> **TASK OBJECTIVE**:
Your answer should repeat every line of the records below in which the word "covers" appears.

> **DATA TO EXAMINE**:

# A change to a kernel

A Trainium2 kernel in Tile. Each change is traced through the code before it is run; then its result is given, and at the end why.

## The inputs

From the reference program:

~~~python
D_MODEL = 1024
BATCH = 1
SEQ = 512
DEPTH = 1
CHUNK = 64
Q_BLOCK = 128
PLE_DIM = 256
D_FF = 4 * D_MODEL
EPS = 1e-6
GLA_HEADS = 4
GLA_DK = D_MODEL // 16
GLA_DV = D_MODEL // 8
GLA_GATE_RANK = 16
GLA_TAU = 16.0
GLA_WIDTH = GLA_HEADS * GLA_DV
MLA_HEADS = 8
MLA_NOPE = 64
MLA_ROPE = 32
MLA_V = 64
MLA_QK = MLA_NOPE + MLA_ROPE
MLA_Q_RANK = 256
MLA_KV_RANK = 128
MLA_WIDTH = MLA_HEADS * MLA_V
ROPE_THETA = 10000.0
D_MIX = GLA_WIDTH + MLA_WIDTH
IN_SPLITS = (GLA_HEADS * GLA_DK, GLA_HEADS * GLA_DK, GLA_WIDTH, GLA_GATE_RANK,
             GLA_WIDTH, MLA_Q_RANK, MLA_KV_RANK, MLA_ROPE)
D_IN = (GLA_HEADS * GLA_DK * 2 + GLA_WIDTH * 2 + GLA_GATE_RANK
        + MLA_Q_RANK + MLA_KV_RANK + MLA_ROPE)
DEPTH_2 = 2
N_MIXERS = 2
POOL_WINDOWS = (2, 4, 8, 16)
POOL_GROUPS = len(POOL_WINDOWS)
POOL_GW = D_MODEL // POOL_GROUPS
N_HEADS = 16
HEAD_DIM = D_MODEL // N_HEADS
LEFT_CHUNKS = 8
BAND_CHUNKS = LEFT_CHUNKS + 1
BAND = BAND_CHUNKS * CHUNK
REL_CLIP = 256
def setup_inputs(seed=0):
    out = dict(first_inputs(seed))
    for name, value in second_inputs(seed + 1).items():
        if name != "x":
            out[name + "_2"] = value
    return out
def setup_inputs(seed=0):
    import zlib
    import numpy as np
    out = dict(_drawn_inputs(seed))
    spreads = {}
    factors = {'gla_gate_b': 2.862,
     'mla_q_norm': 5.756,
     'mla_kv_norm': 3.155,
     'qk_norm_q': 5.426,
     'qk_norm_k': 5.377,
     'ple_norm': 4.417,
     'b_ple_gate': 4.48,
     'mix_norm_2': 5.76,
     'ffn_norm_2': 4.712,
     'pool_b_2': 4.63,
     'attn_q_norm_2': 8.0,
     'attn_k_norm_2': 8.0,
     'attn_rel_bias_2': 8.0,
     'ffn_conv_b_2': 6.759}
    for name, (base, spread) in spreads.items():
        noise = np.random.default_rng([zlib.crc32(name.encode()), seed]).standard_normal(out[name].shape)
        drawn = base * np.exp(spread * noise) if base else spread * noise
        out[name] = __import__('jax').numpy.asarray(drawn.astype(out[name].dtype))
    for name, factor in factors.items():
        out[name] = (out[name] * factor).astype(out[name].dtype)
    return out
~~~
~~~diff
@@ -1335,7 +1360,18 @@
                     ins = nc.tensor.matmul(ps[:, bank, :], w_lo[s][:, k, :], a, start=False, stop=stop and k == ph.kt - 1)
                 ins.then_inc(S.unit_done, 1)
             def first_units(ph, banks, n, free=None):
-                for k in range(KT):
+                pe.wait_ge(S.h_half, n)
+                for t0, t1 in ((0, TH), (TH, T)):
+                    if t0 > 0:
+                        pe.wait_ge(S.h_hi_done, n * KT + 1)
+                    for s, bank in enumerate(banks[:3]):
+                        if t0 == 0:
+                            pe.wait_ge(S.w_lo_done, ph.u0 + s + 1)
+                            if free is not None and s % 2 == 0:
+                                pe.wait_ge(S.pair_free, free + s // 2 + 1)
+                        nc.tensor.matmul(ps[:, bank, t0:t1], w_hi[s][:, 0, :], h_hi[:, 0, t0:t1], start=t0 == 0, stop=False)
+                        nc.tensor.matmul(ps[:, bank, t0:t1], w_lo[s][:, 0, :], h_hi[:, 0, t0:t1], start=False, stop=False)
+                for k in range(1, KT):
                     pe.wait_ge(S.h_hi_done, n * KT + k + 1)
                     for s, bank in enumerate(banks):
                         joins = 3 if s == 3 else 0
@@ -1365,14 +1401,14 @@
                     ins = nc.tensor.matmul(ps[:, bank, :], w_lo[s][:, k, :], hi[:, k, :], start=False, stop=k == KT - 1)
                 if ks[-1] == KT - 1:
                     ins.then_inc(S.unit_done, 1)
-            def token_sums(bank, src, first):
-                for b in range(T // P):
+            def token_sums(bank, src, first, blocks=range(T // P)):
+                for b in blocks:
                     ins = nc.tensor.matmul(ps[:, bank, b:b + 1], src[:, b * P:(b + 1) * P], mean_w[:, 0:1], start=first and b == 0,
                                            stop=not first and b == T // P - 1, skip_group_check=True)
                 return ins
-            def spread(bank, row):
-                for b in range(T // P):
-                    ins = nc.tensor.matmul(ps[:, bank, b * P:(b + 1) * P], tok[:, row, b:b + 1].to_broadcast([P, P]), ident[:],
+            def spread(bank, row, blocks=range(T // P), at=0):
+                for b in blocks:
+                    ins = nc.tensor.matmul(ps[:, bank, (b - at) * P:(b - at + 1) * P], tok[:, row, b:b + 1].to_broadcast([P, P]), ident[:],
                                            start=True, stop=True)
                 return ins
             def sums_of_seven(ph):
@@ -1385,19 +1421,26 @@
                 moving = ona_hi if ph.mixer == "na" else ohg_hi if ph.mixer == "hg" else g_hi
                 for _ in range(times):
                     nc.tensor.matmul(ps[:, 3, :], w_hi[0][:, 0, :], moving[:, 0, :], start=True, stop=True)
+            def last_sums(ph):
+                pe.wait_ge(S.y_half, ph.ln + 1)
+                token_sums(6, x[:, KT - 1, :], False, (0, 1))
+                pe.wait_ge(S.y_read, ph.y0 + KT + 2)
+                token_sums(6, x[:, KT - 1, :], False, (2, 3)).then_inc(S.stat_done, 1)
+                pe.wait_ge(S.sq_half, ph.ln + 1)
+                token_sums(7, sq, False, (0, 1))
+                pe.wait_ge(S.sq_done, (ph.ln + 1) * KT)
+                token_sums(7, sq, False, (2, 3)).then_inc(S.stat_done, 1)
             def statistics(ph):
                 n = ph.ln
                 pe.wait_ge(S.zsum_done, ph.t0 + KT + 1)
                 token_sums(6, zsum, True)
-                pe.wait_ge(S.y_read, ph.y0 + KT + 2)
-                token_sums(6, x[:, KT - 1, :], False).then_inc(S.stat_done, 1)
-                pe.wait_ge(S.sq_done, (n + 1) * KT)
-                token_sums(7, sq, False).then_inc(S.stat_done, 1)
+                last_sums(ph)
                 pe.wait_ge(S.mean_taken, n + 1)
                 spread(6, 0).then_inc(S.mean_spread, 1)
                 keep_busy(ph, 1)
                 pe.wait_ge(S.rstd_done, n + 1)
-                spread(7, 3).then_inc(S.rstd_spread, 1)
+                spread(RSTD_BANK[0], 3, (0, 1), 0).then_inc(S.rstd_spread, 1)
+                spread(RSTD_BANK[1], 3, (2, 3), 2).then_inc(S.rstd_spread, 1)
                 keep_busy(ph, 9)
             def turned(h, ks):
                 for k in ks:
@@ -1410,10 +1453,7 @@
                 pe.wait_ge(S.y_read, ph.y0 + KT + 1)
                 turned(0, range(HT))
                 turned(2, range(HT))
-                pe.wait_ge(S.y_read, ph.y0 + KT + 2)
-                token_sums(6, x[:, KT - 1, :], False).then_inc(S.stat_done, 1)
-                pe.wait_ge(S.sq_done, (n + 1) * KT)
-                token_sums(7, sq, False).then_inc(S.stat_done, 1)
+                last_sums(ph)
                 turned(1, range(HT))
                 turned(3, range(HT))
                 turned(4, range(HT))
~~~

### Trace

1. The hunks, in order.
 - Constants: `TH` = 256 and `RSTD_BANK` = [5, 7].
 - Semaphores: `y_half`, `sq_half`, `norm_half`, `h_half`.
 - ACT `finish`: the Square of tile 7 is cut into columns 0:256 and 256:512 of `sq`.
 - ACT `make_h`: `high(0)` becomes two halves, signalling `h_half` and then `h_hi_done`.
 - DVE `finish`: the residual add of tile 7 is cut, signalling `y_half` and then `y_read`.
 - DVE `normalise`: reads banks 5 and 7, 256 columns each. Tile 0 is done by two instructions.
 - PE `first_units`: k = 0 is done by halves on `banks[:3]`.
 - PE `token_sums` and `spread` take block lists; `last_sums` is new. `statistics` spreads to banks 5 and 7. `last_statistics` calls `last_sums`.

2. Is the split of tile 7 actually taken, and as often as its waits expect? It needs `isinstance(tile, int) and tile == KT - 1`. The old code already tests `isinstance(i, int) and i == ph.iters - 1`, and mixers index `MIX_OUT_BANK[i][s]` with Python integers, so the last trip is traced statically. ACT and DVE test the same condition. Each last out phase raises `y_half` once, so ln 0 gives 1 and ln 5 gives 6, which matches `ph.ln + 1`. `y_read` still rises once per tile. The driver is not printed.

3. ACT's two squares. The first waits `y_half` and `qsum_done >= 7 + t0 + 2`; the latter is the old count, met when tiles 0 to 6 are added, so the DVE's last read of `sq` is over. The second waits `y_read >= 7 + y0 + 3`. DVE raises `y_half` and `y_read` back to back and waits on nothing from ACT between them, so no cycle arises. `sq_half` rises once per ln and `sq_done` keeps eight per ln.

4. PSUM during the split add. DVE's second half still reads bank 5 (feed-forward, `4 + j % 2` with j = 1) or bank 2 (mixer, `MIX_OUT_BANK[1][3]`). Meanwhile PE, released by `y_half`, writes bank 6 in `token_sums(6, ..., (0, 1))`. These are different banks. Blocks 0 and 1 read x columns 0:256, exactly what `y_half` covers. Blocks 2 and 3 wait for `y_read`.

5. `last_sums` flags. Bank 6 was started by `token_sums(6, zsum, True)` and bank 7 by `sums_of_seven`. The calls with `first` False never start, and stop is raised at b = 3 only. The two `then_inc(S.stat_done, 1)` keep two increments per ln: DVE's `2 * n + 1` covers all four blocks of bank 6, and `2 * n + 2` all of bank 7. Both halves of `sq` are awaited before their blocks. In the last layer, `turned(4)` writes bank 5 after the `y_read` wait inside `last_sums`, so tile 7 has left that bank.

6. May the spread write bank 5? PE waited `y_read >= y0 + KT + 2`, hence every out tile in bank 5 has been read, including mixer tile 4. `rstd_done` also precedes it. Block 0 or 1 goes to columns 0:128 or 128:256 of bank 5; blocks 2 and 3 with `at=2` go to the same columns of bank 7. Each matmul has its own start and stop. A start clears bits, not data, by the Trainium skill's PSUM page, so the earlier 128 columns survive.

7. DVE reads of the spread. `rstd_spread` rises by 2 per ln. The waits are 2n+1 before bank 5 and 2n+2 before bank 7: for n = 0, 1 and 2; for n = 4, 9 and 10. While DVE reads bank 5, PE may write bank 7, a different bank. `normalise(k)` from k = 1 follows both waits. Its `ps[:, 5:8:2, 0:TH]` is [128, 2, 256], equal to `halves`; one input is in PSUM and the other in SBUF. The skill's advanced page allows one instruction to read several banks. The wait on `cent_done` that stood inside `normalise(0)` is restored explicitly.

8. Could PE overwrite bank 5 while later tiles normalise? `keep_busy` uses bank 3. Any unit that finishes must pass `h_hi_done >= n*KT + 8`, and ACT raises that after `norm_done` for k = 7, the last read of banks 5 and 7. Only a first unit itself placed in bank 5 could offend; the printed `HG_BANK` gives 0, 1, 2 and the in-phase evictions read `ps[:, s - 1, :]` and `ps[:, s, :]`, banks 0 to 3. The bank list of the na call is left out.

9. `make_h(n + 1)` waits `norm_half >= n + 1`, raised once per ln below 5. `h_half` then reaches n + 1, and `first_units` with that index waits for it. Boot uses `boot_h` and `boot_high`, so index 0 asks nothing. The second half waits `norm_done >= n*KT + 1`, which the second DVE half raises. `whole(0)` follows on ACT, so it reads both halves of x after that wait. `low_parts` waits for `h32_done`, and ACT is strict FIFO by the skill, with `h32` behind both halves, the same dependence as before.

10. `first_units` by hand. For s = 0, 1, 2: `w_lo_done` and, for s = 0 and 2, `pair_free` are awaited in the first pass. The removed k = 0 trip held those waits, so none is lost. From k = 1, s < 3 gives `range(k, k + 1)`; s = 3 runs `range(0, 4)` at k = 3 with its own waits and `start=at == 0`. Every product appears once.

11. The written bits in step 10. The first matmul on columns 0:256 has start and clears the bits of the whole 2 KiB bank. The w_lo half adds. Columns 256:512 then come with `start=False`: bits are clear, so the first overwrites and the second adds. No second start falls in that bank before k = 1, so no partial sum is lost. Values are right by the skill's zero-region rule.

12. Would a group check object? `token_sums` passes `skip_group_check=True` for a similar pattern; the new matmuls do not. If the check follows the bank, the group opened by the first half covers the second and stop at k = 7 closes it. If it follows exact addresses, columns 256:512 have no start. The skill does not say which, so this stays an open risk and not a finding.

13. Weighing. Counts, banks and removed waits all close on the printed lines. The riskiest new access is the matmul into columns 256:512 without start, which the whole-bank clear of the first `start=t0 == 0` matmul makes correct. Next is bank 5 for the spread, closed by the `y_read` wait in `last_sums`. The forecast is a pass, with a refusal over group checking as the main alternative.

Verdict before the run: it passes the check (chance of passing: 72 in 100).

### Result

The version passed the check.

> **OUTPUT OF THE TASK**:
4. PSUM during the split add. DVE's second half still reads bank 5 (feed-forward, `4 + j % 2` with j = 1) or bank 2 (mixer, `MIX_OUT_BANK[1][3]`). Meanwhile PE, released by `y_half`, writes bank 6 in `token_sums(6, ..., (0, 1))`. These are different banks. Blocks 0 and 1 read x columns 0:256, exactly what `y_half` covers. Blocks 2 and 3 wait for `y_read`.
5. `last_sums` flags. Bank 6 was started by `token_sums(6, zsum, True)` and bank 7 by `sums_of_seven`. The calls with `first` False never start, and stop is raised at b = 3 only. The two `then_inc(S.stat_done, 1)` keep two increments per ln: DVE's `2 * n + 1` covers all four blocks of bank 6, and `2 * n + 2` all of bank 7. Both halves of `sq` are awaited before their blocks. In the last layer, `turned(4)` writes bank 5 after the `y_read` wait inside `last_sums`, so tile 7 has left that bank.
12. Would a group check object? `token_sums` passes `skip_group_check=True` for a similar pattern; the new matmuls do not. If the check follows the bank, the group opened by the first half covers the second and stop at k = 7 closes it. If it follows exact addresses, columns 256:512 have no start. The skill does not say which, so this stays an open risk and not a finding.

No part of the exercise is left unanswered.